The problem> Only those lines in the data below from the line containing "is added before" through the line containing "8) to (4, 15).", both included, should be restated word for word.

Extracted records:
□ □ □ □ □
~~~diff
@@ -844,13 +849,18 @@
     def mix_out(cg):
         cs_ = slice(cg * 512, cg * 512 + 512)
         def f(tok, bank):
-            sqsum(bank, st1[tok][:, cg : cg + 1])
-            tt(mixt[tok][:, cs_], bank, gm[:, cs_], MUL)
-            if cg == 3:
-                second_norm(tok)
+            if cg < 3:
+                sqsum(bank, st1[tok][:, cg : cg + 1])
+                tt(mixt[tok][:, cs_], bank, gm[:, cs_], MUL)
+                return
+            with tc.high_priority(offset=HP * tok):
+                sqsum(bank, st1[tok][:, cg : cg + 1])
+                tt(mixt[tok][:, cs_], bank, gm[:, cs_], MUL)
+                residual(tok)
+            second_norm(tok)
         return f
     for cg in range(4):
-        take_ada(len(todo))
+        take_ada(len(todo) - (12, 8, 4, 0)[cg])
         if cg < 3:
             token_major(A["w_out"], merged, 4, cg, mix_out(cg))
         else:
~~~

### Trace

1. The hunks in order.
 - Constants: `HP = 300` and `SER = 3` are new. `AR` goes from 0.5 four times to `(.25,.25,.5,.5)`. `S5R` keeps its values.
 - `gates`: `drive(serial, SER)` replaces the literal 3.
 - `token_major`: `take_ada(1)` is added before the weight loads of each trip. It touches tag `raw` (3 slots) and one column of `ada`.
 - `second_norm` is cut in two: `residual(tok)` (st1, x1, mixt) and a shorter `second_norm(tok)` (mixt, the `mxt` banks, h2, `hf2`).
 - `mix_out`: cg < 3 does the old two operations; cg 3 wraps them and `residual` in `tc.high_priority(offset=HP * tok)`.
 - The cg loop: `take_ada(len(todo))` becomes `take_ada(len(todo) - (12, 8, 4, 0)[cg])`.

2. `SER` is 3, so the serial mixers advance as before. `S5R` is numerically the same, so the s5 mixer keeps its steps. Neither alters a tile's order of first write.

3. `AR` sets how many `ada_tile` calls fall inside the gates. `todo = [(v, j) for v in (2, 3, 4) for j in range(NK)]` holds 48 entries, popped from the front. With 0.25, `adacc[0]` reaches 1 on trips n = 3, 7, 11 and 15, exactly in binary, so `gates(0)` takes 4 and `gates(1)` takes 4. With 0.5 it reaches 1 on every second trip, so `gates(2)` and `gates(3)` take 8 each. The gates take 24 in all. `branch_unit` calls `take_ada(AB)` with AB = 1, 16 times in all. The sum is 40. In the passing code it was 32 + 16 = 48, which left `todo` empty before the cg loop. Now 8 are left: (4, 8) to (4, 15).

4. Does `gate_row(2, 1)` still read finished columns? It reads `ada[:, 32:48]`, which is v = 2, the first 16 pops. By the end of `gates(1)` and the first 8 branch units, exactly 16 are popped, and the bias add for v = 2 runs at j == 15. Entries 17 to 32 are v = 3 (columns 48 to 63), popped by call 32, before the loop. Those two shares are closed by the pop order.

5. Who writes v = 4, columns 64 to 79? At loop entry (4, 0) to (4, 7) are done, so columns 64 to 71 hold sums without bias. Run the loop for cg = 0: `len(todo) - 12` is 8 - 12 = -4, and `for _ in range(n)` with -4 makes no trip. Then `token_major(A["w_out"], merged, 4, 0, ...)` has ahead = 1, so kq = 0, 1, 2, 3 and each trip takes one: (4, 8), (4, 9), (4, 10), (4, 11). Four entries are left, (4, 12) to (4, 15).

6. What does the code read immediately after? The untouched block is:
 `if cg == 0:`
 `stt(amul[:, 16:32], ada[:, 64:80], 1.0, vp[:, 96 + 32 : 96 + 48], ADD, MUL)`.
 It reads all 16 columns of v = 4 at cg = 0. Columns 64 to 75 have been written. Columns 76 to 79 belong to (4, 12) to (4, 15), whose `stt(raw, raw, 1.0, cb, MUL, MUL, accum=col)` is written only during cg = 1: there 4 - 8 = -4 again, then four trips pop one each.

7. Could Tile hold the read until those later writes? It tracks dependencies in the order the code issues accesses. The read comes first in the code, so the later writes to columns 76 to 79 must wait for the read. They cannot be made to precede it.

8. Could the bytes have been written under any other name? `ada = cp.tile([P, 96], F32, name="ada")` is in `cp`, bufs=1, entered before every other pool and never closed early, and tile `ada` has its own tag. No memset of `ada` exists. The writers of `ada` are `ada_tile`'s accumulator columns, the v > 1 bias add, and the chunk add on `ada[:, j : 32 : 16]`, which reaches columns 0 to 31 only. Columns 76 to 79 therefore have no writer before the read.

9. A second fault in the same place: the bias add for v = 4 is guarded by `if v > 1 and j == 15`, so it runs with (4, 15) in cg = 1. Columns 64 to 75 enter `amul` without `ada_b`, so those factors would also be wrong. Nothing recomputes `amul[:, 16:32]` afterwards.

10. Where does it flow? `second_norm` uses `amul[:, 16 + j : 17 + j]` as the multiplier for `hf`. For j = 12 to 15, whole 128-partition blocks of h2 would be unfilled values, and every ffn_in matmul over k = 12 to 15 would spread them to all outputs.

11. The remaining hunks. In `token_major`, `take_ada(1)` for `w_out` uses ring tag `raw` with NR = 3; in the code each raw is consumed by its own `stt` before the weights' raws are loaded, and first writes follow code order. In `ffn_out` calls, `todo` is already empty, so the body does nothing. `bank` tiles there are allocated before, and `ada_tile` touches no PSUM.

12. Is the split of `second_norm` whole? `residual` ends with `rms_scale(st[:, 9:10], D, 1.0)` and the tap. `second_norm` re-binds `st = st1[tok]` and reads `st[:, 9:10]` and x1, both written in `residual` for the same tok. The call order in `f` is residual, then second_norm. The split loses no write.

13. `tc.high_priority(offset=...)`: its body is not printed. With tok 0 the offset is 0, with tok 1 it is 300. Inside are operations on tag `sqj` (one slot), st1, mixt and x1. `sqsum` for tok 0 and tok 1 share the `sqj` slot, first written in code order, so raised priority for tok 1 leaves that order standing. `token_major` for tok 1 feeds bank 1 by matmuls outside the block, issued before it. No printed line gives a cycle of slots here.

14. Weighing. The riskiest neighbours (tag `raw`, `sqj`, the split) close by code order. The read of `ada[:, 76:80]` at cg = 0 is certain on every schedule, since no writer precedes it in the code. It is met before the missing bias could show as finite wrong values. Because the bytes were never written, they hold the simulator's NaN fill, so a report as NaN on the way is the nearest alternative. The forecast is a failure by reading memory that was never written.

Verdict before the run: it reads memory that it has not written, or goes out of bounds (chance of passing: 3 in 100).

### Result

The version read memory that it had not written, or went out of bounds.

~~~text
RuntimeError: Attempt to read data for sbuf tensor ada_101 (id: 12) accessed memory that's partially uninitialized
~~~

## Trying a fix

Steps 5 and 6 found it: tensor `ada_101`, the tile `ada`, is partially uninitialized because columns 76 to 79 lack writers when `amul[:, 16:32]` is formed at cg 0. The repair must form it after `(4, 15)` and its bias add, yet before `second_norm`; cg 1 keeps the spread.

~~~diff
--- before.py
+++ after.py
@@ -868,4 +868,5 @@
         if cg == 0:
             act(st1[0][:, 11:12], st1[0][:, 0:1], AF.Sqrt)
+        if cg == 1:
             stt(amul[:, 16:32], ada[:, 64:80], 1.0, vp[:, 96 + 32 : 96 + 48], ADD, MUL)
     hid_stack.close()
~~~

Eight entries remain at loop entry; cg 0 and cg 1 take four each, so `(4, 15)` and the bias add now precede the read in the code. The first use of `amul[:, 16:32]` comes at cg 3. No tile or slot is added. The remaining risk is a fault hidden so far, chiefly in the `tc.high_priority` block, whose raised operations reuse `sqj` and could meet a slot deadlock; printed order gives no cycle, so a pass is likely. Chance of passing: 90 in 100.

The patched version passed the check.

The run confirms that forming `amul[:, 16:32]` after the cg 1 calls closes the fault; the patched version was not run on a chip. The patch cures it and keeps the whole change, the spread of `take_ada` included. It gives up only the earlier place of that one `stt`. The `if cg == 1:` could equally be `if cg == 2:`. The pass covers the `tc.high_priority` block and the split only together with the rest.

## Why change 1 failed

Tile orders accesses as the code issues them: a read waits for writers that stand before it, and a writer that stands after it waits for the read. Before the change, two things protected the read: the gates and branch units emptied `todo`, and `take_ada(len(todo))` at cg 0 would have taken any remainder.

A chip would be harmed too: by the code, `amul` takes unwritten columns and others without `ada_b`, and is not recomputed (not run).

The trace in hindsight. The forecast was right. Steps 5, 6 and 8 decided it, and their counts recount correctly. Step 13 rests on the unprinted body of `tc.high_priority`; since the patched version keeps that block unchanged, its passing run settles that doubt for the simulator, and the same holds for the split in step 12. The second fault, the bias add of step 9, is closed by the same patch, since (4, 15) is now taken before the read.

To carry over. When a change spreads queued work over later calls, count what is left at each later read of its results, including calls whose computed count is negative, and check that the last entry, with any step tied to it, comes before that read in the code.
□ □ □ □ □
Task output>
 - `token_major`: `take_ada(1)` is added before the weight loads of each trip. It touches tag `raw` (3 slots) and one column of `ada`.
 - `second_norm` is cut in two: `residual(tok)` (st1, x1, mixt) and a shorter `second_norm(tok)` (mixt, the `mxt` banks, h2, `hf2`).
 - `mix_out`: cg < 3 does the old two operations; cg 3 wraps them and `residual` in `tc.high_priority(offset=HP * tok)`.
 - The cg loop: `take_ada(len(todo))` becomes `take_ada(len(todo) - (12, 8, 4, 0)[cg])`.

2. `SER` is 3, so the serial mixers advance as before. `S5R` is numerically the same, so the s5 mixer keeps its steps. Neither alters a tile's order of first write.

3. `AR` sets how many `ada_tile` calls fall inside the gates. `todo = [(v, j) for v in (2, 3, 4) for j in range(NK)]` holds 48 entries, popped from the front. With 0.25, `adacc[0]` reaches 1 on trips n = 3, 7, 11 and 15, exactly in binary, so `gates(0)` takes 4 and `gates(1)` takes 4. With 0.5 it reaches 1 on every second trip, so `gates(2)` and `gates(3)` take 8 each. The gates take 24 in all. `branch_unit` calls `take_ada(AB)` with AB = 1, 16 times in all. The sum is 40. In the passing code it was 32 + 16 = 48, which left `todo` empty before the cg loop. Now 8 are left: (4, 8) to (4, 15).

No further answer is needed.